(Records from a data collection)

########

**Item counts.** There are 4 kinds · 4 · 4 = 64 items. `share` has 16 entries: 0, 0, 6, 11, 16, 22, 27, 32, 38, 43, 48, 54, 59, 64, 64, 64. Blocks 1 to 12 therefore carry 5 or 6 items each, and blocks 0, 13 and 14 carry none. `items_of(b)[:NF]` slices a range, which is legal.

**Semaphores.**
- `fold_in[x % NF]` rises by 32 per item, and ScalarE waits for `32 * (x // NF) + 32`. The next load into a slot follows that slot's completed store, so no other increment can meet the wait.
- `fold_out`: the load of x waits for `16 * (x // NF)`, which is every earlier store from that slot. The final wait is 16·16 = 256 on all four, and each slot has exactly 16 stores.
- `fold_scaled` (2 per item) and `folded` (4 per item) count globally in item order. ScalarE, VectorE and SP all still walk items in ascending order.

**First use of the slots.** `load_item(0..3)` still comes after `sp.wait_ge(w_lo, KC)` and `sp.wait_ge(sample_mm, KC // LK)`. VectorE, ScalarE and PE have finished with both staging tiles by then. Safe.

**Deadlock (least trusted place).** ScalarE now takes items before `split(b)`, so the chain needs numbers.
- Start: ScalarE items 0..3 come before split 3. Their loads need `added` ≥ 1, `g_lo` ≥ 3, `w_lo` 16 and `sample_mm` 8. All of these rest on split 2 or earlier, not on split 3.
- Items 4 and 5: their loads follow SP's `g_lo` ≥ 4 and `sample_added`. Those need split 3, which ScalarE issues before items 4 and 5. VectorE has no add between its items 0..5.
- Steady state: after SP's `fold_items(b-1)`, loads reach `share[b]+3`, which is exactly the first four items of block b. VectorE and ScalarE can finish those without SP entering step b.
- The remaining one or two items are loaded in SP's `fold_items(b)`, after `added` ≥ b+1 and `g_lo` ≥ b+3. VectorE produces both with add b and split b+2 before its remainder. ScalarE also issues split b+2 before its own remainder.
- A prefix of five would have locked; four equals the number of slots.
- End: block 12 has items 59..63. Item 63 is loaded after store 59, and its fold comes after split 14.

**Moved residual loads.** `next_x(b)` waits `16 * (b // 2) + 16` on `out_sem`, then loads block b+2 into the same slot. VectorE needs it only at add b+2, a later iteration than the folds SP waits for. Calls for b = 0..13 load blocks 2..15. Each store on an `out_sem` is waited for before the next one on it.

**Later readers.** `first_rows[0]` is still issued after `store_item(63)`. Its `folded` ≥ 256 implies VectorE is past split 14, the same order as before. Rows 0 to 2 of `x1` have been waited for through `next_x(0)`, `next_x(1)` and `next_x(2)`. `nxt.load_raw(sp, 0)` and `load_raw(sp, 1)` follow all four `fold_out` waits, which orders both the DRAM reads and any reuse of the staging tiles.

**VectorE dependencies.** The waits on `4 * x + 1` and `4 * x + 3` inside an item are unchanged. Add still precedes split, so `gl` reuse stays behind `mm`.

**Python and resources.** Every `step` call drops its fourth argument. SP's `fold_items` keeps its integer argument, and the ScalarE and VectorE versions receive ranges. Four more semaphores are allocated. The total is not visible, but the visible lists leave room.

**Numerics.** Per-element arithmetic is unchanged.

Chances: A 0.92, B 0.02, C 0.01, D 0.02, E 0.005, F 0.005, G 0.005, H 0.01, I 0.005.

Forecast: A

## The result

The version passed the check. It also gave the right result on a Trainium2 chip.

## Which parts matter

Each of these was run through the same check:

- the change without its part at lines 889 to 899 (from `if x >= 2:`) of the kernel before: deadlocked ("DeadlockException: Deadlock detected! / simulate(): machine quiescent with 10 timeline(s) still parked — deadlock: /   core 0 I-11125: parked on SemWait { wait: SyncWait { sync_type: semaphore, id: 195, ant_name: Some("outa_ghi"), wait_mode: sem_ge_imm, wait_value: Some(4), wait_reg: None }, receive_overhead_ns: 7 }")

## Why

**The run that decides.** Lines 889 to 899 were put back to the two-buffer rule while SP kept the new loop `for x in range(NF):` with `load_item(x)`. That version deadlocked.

########

Please print the records above exactly from their first line. End with the line containing "- The remaining", and include it.

**Item counts.** There are 4 kinds · 4 · 4 = 64 items. `share` has 16 entries: 0, 0, 6, 11, 16, 22, 27, 32, 38, 43, 48, 54, 59, 64, 64, 64. Blocks 1 to 12 therefore carry 5 or 6 items each, and blocks 0, 13 and 14 carry none. `items_of(b)[:NF]` slices a range, which is legal.

**Semaphores.**
- `fold_in[x % NF]` rises by 32 per item, and ScalarE waits for `32 * (x // NF) + 32`. The next load into a slot follows that slot's completed store, so no other increment can meet the wait.
- `fold_out`: the load of x waits for `16 * (x // NF)`, which is every earlier store from that slot. The final wait is 16·16 = 256 on all four, and each slot has exactly 16 stores.
- `fold_scaled` (2 per item) and `folded` (4 per item) count globally in item order. ScalarE, VectorE and SP all still walk items in ascending order.

**First use of the slots.** `load_item(0..3)` still comes after `sp.wait_ge(w_lo, KC)` and `sp.wait_ge(sample_mm, KC // LK)`. VectorE, ScalarE and PE have finished with both staging tiles by then. Safe.

**Deadlock (least trusted place).** ScalarE now takes items before `split(b)`, so the chain needs numbers.
- Start: ScalarE items 0..3 come before split 3. Their loads need `added` ≥ 1, `g_lo` ≥ 3, `w_lo` 16 and `sample_mm` 8. All of these rest on split 2 or earlier, not on split 3.
- Items 4 and 5: their loads follow SP's `g_lo` ≥ 4 and `sample_added`. Those need split 3, which ScalarE issues before items 4 and 5. VectorE has no add between its items 0..5.
- Steady state: after SP's `fold_items(b-1)`, loads reach `share[b]+3`, which is exactly the first four items of block b. VectorE and ScalarE can finish those without SP entering step b.
- The remaining one or two items are loaded in SP's `fold_items(b)`, after `added` ≥ b+1 and `g_lo` ≥ b+3. VectorE produces both with add b and split b+2 before its remainder. ScalarE also issues split b+2 before its own remainder.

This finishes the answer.